* _Instructions for the task_: Which lines run from the line with "At the start, the" through the line with "scaled. This closes." in the entries below? Print them exactly, both ends included, and nothing more.

Stored data:
[Start of section]
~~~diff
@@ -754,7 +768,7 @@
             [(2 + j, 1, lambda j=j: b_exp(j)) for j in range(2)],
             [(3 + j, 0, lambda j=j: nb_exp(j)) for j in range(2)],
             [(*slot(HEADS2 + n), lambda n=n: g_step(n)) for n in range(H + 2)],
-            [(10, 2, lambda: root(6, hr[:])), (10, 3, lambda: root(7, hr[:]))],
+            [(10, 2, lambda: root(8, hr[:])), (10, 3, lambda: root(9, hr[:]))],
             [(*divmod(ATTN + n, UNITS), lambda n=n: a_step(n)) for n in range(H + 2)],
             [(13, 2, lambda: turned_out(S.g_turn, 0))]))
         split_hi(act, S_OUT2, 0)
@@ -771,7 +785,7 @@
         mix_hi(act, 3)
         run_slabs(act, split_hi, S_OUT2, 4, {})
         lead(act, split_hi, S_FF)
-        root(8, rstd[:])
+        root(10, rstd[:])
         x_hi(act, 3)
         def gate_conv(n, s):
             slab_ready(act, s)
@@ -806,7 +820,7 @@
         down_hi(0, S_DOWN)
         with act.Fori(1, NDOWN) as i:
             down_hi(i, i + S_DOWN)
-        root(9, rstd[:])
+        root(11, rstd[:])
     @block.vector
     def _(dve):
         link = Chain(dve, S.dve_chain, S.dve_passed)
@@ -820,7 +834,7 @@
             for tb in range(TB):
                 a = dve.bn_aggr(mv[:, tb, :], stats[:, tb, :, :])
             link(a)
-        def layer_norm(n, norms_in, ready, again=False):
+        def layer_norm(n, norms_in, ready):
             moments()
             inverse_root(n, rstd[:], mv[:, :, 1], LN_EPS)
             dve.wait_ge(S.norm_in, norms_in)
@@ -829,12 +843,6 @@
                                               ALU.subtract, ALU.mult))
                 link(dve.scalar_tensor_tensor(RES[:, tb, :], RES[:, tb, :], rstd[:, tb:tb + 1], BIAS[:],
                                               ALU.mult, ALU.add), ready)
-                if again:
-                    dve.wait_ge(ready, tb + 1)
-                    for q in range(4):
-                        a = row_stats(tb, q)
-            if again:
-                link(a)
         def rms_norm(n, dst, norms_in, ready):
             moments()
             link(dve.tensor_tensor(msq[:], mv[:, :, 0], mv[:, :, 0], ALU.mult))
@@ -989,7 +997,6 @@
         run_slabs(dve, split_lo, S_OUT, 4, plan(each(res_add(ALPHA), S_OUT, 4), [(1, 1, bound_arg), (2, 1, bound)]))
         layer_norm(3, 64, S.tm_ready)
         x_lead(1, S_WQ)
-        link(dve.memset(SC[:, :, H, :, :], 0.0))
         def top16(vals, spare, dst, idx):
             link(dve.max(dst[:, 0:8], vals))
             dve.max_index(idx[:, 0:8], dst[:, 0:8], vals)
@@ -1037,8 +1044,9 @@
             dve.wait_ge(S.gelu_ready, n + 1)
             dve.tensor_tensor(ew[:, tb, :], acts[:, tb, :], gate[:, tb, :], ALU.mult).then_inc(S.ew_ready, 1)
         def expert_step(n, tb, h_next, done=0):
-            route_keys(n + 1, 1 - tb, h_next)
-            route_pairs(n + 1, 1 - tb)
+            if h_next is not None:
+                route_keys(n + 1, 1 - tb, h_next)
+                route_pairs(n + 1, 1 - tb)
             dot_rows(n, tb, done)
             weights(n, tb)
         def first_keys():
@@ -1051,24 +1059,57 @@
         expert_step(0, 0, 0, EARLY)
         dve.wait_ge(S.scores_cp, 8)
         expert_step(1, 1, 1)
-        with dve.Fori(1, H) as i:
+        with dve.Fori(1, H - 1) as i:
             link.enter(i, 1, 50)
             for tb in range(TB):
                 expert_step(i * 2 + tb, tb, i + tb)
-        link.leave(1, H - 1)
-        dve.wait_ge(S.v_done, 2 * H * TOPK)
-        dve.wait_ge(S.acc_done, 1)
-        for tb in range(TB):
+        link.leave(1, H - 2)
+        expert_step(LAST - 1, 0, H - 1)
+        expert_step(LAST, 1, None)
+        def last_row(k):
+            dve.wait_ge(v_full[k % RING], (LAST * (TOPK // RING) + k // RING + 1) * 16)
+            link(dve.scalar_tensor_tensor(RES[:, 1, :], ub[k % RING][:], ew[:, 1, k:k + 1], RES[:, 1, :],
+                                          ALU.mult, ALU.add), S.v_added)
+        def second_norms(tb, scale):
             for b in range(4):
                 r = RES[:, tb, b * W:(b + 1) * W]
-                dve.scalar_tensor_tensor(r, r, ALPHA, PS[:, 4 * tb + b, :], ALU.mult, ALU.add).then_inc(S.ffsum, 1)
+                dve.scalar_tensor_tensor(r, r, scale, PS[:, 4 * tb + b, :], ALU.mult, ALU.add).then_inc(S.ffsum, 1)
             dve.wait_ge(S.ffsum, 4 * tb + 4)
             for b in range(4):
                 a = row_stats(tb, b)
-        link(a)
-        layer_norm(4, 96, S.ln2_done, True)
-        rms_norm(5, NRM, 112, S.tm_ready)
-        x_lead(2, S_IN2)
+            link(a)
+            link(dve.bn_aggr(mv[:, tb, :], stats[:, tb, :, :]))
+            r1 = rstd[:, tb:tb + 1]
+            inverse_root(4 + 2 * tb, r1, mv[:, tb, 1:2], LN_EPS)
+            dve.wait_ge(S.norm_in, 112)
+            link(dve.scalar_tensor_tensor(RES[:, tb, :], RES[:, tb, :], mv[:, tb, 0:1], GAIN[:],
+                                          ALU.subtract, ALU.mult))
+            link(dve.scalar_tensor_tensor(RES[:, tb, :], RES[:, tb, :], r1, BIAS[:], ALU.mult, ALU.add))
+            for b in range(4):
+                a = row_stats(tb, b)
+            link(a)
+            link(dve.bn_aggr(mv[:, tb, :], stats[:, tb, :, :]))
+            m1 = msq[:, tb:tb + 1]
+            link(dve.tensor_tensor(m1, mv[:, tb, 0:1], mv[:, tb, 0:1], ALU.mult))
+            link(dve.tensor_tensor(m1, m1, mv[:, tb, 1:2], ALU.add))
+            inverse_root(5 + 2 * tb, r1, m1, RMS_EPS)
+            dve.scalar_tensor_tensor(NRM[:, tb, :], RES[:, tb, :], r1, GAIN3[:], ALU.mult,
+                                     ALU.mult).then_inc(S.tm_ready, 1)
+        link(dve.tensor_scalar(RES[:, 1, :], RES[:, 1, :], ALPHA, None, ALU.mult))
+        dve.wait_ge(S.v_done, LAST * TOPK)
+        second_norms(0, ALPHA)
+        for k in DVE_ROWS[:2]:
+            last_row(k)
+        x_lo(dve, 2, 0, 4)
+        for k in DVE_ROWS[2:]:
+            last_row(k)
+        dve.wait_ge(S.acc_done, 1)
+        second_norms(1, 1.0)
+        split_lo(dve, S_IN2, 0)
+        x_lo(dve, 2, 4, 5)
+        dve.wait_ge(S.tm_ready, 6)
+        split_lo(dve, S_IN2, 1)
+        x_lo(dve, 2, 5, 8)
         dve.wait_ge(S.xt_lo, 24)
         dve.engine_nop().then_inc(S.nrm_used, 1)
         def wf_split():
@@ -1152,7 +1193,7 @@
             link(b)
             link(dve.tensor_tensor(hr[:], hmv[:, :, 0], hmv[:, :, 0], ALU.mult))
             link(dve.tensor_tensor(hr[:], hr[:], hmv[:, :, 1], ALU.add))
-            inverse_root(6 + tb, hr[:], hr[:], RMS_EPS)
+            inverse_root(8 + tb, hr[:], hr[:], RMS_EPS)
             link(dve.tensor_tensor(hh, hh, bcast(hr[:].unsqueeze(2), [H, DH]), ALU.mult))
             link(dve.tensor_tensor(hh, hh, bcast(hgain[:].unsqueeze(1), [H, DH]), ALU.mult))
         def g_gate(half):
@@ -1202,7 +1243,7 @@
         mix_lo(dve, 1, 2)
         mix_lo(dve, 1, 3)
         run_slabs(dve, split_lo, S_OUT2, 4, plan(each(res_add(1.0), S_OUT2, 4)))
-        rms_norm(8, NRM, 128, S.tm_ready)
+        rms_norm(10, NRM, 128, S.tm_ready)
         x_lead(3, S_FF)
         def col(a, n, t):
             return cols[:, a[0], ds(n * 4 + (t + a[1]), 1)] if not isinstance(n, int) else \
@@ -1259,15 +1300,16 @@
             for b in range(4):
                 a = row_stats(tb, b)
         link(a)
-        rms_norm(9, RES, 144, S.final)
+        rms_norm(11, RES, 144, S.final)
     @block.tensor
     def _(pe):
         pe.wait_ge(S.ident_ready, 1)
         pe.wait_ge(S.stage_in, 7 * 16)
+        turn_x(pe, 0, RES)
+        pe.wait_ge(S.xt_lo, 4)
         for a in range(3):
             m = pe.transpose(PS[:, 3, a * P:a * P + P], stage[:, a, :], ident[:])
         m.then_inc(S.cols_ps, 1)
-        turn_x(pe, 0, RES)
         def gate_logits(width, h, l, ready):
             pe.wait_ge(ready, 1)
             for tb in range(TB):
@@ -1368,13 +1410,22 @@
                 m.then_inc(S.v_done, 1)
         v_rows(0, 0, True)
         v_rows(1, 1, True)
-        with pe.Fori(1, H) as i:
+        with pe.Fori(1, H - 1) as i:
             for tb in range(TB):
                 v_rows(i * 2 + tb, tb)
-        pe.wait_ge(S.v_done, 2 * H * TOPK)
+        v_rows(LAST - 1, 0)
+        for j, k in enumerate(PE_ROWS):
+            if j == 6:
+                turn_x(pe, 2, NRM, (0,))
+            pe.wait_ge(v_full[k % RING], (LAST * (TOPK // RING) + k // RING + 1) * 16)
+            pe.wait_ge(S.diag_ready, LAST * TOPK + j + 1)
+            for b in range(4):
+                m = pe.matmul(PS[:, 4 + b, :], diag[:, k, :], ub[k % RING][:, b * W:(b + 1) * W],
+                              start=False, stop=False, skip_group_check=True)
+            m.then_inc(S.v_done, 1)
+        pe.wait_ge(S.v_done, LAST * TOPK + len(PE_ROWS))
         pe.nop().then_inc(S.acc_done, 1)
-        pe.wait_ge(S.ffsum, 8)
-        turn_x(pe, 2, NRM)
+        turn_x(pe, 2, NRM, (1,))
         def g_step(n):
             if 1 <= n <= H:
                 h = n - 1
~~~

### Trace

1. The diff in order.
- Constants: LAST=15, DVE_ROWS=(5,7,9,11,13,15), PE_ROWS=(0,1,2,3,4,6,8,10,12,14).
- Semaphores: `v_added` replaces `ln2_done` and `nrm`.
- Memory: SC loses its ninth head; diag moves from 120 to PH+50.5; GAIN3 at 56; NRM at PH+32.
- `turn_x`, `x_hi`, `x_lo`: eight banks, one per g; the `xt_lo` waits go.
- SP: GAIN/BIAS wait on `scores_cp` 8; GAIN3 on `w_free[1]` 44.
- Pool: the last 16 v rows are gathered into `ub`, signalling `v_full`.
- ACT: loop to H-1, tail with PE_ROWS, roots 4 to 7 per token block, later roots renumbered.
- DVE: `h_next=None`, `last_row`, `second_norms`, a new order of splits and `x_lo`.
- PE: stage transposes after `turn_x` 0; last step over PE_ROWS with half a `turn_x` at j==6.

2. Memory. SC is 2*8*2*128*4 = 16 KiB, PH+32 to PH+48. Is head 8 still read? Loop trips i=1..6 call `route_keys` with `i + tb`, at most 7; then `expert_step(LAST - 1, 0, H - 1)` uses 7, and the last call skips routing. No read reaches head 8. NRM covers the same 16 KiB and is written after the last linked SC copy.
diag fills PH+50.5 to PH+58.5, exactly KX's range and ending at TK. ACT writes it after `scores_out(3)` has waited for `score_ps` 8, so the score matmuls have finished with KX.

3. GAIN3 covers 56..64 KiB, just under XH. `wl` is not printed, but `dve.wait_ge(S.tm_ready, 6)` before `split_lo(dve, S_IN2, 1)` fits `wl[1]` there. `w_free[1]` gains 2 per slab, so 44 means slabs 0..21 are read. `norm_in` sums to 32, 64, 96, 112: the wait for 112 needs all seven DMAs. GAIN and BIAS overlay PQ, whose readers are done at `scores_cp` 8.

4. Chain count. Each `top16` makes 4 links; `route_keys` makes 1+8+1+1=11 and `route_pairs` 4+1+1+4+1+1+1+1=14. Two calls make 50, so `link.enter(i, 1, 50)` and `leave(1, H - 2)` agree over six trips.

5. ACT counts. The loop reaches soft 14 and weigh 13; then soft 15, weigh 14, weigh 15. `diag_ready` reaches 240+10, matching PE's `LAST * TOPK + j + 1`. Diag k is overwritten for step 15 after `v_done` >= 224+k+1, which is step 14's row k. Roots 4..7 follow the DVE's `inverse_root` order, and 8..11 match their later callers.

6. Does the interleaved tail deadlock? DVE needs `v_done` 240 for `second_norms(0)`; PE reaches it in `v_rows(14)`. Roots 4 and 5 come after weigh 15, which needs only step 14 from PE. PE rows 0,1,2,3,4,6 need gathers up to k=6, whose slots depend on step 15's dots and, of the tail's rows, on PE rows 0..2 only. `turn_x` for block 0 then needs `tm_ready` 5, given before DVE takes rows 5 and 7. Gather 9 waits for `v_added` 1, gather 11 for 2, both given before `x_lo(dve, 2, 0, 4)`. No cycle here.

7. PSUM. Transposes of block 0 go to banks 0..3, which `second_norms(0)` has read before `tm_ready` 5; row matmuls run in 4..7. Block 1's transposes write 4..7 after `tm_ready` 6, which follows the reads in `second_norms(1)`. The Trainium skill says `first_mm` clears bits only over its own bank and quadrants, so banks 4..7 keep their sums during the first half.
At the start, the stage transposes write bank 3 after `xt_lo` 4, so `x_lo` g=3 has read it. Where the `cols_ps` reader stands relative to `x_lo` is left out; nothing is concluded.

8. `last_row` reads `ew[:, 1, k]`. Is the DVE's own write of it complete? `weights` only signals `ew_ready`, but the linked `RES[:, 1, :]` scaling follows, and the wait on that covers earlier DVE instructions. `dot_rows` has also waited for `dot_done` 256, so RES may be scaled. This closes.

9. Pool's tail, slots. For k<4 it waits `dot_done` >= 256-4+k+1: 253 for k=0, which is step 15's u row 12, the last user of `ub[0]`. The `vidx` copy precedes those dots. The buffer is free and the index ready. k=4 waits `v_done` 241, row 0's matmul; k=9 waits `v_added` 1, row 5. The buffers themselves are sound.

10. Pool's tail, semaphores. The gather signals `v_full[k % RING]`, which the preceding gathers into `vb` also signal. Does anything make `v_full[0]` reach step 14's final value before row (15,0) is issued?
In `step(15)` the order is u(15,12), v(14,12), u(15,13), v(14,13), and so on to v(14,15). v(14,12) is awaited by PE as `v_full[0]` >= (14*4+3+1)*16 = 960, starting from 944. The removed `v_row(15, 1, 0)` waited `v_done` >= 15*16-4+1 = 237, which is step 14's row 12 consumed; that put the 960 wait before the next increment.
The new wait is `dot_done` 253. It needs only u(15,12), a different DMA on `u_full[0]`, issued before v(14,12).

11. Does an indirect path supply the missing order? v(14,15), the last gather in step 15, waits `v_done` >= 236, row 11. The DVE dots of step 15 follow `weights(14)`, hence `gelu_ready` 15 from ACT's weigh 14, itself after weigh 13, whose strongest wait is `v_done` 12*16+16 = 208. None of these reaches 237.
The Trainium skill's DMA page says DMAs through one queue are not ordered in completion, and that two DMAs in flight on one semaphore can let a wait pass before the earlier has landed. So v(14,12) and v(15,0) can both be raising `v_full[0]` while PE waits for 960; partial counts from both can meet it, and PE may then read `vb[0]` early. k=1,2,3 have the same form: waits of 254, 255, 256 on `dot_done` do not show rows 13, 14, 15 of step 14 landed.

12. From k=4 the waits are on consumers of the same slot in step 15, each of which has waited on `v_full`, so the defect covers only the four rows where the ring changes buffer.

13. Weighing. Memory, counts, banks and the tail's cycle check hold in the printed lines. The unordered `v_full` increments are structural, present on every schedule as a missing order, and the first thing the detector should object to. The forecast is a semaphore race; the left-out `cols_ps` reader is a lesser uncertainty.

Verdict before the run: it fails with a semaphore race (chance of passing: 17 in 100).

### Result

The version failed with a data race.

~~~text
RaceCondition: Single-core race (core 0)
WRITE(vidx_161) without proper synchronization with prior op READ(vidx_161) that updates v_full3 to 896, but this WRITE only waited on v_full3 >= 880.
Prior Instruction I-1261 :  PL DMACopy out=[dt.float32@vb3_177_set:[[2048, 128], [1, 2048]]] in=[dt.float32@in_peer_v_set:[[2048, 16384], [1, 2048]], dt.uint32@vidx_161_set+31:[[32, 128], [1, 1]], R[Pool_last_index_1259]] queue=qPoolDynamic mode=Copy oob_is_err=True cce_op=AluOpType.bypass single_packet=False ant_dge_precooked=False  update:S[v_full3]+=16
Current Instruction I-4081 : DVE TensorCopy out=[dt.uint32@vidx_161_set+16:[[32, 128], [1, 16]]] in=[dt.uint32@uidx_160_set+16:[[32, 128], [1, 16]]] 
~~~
[End of section]
* _Output_:
At the start, the stage transposes write bank 3 after `xt_lo` 4, so `x_lo` g=3 has read it. Where the `cols_ps` reader stands relative to `x_lo` is left out; nothing is concluded.

8. `last_row` reads `ew[:, 1, k]`. Is the DVE's own write of it complete? `weights` only signals `ew_ready`, but the linked `RES[:, 1, :]` scaling follows, and the wait on that covers earlier DVE instructions. `dot_rows` has also waited for `dot_done` 256, so RES may be scaled. This closes.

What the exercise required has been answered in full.